## [WORK TASK]
From the data below, copy exactly the lines that lie between the one holding "banks 0 to 2." and the one holding "of M and N.", including both, and nothing more.

(Records excerpted from a collection)
---------------
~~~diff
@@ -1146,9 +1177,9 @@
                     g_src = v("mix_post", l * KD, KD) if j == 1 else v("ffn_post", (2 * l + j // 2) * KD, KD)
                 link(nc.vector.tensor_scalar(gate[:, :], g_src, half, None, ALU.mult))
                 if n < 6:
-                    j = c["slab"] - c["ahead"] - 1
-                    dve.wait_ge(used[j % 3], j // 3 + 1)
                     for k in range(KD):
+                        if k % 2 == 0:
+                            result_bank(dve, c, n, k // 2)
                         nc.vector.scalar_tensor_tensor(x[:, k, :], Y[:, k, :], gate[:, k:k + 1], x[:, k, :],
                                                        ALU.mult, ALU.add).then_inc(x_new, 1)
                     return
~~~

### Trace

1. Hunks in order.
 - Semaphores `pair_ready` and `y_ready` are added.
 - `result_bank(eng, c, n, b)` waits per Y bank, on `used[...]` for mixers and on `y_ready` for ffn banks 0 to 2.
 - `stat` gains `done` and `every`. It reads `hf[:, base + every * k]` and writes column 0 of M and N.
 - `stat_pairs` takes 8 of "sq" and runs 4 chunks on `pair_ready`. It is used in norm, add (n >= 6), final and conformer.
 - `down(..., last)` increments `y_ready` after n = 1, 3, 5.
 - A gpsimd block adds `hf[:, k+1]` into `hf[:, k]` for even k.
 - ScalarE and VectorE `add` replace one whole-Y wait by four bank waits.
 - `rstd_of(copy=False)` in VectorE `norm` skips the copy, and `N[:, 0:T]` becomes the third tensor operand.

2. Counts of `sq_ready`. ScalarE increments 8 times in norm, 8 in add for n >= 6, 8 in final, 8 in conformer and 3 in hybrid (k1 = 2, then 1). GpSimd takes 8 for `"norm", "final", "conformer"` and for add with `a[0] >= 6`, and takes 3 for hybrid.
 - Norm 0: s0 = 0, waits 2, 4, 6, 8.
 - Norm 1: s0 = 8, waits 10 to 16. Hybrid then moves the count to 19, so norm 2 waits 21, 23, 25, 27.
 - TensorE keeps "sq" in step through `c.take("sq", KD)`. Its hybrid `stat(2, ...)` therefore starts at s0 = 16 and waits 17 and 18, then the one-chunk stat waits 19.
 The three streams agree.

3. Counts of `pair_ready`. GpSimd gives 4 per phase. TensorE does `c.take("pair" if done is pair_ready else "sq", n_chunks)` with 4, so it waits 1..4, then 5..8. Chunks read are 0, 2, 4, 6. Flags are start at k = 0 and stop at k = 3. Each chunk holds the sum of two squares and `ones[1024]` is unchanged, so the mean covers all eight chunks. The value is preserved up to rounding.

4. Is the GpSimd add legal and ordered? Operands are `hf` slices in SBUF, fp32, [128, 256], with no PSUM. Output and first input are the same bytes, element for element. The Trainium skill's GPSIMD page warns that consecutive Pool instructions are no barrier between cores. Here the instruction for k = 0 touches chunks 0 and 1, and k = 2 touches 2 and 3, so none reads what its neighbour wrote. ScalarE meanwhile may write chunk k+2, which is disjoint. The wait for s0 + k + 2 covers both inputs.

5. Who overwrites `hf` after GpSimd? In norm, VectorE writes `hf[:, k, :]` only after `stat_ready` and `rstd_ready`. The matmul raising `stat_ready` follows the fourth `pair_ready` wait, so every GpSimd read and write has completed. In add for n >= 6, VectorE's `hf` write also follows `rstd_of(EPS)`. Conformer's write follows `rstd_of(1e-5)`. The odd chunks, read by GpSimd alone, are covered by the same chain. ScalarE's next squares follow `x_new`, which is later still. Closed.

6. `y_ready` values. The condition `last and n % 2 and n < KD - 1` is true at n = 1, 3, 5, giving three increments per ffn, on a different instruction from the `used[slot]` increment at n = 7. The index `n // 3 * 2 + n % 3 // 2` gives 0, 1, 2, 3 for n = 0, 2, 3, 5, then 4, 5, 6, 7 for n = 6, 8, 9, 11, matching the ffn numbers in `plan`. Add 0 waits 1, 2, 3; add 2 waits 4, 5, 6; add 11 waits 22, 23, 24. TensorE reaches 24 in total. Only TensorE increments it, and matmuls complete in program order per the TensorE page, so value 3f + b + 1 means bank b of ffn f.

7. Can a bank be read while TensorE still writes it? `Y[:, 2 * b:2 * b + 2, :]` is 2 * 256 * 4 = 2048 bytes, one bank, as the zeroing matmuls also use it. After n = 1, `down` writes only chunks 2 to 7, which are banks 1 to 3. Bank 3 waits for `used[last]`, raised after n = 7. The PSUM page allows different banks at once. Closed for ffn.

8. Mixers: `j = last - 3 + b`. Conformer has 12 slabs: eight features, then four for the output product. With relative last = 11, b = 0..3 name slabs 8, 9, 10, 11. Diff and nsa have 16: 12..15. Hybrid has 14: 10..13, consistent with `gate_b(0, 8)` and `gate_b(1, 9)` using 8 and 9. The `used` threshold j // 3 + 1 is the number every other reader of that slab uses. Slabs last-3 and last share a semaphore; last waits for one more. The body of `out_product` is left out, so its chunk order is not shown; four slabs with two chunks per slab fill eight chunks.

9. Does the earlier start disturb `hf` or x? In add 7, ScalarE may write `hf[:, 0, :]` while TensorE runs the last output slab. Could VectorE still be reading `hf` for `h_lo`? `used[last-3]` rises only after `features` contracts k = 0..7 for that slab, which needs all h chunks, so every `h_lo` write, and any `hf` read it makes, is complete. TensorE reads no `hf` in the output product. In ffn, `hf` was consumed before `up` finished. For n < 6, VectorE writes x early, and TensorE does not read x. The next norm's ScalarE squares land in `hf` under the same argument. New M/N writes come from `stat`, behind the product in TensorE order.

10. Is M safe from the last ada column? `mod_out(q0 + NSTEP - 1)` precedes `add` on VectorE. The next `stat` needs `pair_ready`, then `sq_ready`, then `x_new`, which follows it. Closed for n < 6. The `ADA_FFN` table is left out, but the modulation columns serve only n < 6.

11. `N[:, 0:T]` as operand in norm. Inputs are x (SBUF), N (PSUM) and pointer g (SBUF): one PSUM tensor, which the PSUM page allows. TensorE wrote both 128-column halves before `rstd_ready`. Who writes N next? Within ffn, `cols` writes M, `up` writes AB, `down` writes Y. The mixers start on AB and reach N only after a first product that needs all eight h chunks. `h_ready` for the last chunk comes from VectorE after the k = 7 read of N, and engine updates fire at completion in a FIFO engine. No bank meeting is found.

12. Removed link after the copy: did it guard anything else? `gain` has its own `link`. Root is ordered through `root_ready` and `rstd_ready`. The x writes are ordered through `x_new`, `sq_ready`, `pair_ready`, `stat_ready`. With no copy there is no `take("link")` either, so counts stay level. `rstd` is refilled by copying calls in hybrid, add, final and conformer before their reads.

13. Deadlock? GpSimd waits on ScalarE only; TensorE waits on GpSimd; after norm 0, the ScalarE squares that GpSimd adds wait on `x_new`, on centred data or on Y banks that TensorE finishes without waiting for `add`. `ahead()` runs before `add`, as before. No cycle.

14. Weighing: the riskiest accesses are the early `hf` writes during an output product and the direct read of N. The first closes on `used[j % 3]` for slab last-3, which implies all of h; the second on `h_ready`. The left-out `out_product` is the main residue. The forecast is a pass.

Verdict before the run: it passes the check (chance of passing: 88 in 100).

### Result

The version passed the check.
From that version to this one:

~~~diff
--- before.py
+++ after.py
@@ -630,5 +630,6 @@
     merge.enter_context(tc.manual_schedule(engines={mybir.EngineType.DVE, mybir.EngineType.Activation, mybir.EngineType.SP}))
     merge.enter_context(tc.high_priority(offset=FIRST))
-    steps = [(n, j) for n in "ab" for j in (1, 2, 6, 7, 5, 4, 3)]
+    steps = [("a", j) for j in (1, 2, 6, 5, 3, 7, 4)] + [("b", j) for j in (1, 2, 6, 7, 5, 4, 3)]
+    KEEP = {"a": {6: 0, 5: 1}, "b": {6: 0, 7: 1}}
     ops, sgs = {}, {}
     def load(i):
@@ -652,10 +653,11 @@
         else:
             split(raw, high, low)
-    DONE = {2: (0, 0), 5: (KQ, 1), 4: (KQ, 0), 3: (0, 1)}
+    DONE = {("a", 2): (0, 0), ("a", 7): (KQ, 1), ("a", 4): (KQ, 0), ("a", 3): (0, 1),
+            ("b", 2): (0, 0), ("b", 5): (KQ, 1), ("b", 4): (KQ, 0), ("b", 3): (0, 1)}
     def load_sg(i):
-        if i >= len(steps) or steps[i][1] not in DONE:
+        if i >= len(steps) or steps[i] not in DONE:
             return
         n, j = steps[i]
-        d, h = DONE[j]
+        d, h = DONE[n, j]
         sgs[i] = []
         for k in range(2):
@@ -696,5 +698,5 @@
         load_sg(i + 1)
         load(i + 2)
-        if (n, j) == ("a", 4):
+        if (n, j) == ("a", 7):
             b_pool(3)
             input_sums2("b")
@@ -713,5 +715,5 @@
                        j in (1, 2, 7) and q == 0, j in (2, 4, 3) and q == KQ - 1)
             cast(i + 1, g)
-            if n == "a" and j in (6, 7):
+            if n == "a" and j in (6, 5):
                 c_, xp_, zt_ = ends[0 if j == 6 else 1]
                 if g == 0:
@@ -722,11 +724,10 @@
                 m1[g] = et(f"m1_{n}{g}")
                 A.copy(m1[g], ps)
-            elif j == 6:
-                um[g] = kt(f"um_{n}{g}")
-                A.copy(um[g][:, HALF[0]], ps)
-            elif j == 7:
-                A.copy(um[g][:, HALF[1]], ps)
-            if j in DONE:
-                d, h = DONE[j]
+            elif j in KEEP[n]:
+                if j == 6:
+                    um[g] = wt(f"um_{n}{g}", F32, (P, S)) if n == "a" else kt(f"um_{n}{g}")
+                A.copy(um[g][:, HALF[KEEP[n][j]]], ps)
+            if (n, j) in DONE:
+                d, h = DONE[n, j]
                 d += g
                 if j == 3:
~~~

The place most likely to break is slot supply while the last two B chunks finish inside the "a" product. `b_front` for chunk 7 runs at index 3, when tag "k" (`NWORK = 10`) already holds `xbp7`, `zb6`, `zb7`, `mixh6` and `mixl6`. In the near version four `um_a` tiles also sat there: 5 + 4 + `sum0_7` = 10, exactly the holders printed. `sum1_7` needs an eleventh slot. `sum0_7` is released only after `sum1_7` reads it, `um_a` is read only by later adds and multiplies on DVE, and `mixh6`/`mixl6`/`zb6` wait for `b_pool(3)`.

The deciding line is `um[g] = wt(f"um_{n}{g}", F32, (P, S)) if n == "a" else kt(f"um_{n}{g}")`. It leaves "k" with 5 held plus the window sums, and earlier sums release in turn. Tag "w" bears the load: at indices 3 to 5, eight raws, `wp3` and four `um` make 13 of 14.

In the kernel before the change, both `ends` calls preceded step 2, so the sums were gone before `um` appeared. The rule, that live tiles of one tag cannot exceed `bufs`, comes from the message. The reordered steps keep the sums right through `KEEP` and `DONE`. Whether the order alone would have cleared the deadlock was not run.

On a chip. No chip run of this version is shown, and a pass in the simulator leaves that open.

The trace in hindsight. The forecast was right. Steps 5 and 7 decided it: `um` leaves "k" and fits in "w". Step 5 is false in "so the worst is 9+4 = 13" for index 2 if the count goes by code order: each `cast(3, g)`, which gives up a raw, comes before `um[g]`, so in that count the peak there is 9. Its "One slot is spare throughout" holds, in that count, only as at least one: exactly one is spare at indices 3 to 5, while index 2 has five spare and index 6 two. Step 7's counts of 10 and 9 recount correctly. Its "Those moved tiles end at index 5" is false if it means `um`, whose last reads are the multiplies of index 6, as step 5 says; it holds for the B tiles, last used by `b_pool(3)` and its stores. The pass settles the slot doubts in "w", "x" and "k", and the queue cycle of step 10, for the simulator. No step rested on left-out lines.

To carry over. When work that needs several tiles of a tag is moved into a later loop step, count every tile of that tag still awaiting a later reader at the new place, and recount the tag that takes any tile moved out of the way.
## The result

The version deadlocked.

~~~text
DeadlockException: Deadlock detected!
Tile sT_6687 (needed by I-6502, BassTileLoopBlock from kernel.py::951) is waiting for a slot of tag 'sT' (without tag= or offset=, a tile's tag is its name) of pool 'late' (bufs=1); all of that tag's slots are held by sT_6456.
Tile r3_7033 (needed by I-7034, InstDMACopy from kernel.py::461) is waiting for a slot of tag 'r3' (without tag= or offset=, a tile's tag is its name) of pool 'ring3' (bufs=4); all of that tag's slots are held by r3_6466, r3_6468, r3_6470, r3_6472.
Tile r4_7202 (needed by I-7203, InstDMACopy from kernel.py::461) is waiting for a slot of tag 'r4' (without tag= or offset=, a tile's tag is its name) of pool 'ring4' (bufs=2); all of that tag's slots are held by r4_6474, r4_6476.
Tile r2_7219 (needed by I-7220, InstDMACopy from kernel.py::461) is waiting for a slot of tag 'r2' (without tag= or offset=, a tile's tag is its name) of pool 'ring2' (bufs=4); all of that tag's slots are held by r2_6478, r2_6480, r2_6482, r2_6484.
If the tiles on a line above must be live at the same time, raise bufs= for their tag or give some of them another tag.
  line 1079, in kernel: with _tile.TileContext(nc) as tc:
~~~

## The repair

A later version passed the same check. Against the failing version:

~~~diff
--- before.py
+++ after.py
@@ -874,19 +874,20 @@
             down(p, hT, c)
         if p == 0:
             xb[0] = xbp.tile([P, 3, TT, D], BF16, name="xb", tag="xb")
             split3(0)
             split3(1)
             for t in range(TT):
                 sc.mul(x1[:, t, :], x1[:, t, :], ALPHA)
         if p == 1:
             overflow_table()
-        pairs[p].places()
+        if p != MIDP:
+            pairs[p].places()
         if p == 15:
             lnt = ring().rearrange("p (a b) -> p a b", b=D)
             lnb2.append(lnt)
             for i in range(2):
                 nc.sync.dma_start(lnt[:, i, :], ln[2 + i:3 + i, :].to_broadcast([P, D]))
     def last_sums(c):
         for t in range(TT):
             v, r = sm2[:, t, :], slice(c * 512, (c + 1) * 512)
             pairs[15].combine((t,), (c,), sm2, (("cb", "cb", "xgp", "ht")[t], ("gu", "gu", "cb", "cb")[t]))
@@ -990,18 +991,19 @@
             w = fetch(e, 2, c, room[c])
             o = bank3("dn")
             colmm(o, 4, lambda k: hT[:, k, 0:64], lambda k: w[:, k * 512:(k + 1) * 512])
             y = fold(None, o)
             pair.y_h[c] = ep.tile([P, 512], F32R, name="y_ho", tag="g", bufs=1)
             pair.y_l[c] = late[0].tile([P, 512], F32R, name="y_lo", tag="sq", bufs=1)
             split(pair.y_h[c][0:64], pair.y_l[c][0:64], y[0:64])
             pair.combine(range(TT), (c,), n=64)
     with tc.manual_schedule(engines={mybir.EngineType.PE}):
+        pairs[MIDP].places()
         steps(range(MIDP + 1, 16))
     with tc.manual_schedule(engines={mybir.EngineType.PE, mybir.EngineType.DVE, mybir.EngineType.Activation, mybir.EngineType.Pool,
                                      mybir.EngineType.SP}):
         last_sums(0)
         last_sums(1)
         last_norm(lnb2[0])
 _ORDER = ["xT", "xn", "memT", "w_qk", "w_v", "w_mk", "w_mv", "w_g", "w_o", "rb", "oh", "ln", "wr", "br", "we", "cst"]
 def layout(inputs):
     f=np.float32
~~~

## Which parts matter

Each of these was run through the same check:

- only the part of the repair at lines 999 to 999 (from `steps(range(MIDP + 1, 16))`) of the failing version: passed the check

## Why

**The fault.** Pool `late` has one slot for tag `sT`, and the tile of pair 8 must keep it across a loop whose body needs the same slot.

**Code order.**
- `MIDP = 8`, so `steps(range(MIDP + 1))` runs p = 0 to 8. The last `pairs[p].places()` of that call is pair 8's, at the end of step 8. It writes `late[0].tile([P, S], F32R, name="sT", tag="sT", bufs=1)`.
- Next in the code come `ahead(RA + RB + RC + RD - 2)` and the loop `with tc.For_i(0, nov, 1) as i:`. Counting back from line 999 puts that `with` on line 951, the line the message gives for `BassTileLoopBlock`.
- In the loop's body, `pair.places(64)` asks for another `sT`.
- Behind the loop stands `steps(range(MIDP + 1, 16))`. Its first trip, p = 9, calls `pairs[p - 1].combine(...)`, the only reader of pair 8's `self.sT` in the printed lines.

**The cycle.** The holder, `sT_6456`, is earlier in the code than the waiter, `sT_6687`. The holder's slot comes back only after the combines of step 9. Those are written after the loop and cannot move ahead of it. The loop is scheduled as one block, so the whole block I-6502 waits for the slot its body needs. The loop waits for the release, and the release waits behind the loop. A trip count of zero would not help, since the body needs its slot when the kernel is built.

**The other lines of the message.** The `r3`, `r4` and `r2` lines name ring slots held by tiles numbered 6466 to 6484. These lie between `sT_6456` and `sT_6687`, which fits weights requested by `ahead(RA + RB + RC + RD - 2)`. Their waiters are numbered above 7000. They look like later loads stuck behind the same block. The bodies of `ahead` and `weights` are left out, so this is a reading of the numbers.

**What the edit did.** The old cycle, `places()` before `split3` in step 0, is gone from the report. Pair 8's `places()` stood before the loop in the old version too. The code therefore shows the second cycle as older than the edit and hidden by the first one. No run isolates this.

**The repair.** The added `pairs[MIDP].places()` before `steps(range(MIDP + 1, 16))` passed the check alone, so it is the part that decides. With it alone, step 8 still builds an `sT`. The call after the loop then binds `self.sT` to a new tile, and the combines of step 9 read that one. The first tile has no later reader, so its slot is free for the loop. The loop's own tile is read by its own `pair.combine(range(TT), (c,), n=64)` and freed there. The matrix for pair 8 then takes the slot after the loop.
---------------
## [ANSWER BELOW]
 - `result_bank(eng, c, n, b)` waits per Y bank, on `used[...]` for mixers and on `y_ready` for ffn banks 0 to 2.
 - `stat` gains `done` and `every`. It reads `hf[:, base + every * k]` and writes column 0 of M and N.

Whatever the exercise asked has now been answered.